» **Problem details**
In the material below, find the line with "[P, SSD_T, P])" and the line with "with st.block() as", then output those two lines and every line between them, exactly.

» **Data in this exercise**

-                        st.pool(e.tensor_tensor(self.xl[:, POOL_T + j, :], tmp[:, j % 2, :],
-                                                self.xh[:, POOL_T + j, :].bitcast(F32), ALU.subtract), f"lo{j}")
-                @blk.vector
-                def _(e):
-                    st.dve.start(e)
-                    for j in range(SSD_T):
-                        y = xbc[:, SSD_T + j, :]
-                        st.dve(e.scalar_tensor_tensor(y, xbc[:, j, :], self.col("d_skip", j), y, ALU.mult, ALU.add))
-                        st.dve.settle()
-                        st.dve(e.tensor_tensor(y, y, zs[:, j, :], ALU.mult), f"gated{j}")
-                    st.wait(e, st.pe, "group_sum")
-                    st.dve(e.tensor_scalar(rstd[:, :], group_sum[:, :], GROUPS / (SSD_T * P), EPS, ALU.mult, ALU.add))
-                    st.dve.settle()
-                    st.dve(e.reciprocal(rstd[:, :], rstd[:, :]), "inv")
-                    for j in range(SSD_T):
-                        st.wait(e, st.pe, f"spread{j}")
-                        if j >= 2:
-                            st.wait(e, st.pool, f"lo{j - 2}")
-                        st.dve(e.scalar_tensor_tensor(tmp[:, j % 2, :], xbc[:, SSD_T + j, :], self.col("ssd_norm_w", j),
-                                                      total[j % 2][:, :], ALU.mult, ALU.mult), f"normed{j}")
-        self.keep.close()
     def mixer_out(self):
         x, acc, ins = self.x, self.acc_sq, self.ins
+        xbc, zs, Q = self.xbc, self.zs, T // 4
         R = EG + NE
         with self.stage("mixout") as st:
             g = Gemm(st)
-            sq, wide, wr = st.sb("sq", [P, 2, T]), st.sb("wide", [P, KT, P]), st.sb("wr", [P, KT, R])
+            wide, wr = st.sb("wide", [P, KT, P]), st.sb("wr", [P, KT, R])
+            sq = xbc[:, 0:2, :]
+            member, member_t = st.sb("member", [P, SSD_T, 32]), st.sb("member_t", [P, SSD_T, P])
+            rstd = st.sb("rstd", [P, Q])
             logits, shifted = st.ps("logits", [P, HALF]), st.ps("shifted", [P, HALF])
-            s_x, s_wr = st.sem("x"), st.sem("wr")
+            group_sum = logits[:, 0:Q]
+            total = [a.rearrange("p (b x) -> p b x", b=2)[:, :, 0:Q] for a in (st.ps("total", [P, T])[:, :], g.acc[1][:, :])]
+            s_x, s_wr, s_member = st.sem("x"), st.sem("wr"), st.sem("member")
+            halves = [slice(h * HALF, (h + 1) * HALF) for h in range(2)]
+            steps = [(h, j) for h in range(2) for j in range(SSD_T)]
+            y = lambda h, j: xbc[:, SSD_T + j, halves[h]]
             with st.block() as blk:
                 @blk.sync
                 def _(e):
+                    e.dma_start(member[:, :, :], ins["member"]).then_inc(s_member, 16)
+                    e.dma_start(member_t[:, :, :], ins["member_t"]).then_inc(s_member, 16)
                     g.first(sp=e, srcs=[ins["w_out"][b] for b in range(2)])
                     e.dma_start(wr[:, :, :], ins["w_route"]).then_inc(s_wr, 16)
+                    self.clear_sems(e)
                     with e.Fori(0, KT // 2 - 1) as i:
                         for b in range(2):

» **Solution to the problem**
+            member, member_t = st.sb("member", [P, SSD_T, 32]), st.sb("member_t", [P, SSD_T, P])
+            rstd = st.sb("rstd", [P, Q])
             logits, shifted = st.ps("logits", [P, HALF]), st.ps("shifted", [P, HALF])
-            s_x, s_wr = st.sem("x"), st.sem("wr")
+            group_sum = logits[:, 0:Q]
+            total = [a.rearrange("p (b x) -> p b x", b=2)[:, :, 0:Q] for a in (st.ps("total", [P, T])[:, :], g.acc[1][:, :])]
+            s_x, s_wr, s_member = st.sem("x"), st.sem("wr"), st.sem("member")
+            halves = [slice(h * HALF, (h + 1) * HALF) for h in range(2)]
+            steps = [(h, j) for h in range(2) for j in range(SSD_T)]
+            y = lambda h, j: xbc[:, SSD_T + j, halves[h]]
             with st.block() as blk:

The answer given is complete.